* _WHAT TO DO_
Look below for the line holding "## Trying a fix" and the line holding "## Why change 1 failed". Transcribe exactly those lines and all lines between them, nothing more.

(Collected data)
....
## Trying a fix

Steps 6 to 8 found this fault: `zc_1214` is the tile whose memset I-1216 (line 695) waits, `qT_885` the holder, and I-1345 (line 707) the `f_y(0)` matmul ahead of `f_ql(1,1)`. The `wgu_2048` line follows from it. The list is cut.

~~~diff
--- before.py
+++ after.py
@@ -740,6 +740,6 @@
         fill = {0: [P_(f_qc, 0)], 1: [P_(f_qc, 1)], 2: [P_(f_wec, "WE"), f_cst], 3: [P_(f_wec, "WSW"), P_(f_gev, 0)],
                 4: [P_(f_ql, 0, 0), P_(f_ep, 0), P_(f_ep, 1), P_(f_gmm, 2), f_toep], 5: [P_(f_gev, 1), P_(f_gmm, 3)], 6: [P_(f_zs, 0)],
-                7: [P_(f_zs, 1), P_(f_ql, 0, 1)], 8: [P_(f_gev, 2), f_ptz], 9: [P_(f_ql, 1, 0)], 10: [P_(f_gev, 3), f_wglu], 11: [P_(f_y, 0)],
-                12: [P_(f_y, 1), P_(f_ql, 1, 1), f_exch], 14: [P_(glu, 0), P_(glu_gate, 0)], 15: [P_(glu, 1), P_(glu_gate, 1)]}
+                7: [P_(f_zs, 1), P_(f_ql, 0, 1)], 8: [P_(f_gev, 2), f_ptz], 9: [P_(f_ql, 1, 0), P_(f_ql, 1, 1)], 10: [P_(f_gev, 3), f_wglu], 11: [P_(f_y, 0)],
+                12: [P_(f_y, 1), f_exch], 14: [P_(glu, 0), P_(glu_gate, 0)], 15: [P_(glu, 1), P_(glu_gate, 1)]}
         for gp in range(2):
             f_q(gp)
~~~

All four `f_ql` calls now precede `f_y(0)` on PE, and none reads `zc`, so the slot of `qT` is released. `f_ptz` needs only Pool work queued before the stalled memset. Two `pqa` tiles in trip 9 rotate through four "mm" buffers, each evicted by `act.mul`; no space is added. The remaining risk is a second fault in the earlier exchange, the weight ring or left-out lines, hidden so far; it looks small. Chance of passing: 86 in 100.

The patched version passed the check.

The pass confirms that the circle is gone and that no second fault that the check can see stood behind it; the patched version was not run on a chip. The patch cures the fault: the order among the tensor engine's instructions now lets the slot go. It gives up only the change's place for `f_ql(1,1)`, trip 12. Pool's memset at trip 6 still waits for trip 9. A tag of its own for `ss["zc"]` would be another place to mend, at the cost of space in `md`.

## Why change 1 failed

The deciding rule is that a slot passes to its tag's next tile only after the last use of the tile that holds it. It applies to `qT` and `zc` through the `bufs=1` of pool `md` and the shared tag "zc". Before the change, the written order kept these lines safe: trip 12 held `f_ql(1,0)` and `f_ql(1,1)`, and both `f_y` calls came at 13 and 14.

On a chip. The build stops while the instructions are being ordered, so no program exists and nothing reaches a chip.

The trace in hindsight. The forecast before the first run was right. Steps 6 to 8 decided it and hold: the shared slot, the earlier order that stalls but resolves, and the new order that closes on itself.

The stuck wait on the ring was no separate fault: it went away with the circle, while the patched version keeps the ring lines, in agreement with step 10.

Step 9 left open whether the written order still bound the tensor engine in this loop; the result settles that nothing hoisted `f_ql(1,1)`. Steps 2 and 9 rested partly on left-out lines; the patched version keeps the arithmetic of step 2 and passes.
....
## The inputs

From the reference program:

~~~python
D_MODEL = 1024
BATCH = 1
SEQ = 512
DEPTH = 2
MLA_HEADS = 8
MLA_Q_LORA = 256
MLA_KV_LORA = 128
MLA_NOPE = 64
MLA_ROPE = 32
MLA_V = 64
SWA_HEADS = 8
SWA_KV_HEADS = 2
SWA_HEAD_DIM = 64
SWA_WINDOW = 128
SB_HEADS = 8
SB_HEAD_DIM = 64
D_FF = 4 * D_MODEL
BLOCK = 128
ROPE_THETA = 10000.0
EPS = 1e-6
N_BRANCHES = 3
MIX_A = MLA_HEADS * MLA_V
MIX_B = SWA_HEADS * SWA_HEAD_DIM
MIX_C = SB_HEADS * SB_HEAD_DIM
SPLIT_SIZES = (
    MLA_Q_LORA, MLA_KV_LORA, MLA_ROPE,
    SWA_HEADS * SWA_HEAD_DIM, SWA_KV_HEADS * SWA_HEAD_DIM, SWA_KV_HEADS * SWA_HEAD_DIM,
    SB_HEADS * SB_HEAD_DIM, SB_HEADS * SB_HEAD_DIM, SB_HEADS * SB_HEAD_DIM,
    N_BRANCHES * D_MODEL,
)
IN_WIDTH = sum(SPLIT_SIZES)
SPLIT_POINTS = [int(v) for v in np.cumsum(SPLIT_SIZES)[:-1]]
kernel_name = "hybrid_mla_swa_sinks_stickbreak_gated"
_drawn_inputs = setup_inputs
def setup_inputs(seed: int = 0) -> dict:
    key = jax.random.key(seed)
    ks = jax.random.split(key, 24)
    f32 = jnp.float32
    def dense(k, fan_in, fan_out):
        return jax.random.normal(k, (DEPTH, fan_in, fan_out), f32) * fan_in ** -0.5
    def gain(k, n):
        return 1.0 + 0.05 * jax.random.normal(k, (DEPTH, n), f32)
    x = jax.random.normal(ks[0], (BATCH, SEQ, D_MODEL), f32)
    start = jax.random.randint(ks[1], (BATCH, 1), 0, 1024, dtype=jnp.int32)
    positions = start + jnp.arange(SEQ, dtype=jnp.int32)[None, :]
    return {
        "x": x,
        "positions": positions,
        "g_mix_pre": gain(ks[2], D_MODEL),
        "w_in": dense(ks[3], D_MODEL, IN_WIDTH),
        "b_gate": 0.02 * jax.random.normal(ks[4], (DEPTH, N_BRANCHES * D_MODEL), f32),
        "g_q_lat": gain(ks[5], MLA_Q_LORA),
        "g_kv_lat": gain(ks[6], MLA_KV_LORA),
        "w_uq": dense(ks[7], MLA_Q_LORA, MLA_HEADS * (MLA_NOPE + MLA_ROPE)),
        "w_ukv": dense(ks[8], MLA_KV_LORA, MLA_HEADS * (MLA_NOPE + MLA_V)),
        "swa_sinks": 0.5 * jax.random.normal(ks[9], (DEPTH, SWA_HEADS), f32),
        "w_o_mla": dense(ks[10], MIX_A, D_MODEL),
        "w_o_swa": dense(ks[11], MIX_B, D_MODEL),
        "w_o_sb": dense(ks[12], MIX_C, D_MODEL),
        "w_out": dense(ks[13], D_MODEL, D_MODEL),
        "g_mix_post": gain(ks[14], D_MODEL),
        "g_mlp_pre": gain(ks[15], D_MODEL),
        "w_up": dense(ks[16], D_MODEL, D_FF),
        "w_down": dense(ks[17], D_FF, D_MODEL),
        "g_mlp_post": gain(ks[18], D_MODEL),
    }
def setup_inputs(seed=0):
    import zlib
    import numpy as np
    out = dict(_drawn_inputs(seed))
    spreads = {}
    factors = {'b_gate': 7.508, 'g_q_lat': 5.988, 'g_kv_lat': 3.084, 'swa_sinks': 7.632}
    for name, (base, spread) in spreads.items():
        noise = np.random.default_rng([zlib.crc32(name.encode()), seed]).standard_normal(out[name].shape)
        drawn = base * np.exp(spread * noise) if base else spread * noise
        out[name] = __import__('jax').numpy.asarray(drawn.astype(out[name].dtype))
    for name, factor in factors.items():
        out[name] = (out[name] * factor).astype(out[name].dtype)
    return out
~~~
....
* _EXPECTED ANSWER_
## Trying a fix

Steps 6 to 8 found this fault: `zc_1214` is the tile whose memset I-1216 (line 695) waits, `qT_885` the holder, and I-1345 (line 707) the `f_y(0)` matmul ahead of `f_ql(1,1)`. The `wgu_2048` line follows from it. The list is cut.

~~~diff
--- before.py
+++ after.py
@@ -740,6 +740,6 @@
         fill = {0: [P_(f_qc, 0)], 1: [P_(f_qc, 1)], 2: [P_(f_wec, "WE"), f_cst], 3: [P_(f_wec, "WSW"), P_(f_gev, 0)],
                 4: [P_(f_ql, 0, 0), P_(f_ep, 0), P_(f_ep, 1), P_(f_gmm, 2), f_toep], 5: [P_(f_gev, 1), P_(f_gmm, 3)], 6: [P_(f_zs, 0)],
-                7: [P_(f_zs, 1), P_(f_ql, 0, 1)], 8: [P_(f_gev, 2), f_ptz], 9: [P_(f_ql, 1, 0)], 10: [P_(f_gev, 3), f_wglu], 11: [P_(f_y, 0)],
-                12: [P_(f_y, 1), P_(f_ql, 1, 1), f_exch], 14: [P_(glu, 0), P_(glu_gate, 0)], 15: [P_(glu, 1), P_(glu_gate, 1)]}
+                7: [P_(f_zs, 1), P_(f_ql, 0, 1)], 8: [P_(f_gev, 2), f_ptz], 9: [P_(f_ql, 1, 0), P_(f_ql, 1, 1)], 10: [P_(f_gev, 3), f_wglu], 11: [P_(f_y, 0)],
+                12: [P_(f_y, 1), f_exch], 14: [P_(glu, 0), P_(glu_gate, 0)], 15: [P_(glu, 1), P_(glu_gate, 1)]}
         for gp in range(2):
             f_q(gp)
~~~

All four `f_ql` calls now precede `f_y(0)` on PE, and none reads `zc`, so the slot of `qT` is released. `f_ptz` needs only Pool work queued before the stalled memset. Two `pqa` tiles in trip 9 rotate through four "mm" buffers, each evicted by `act.mul`; no space is added. The remaining risk is a second fault in the earlier exchange, the weight ring or left-out lines, hidden so far; it looks small. Chance of passing: 86 in 100.

The patched version passed the check.

The pass confirms that the circle is gone and that no second fault that the check can see stood behind it; the patched version was not run on a chip. The patch cures the fault: the order among the tensor engine's instructions now lets the slot go. It gives up only the change's place for `f_ql(1,1)`, trip 12. Pool's memset at trip 6 still waits for trip 9. A tag of its own for `ss["zc"]` would be another place to mend, at the cost of space in `md`.

## Why change 1 failed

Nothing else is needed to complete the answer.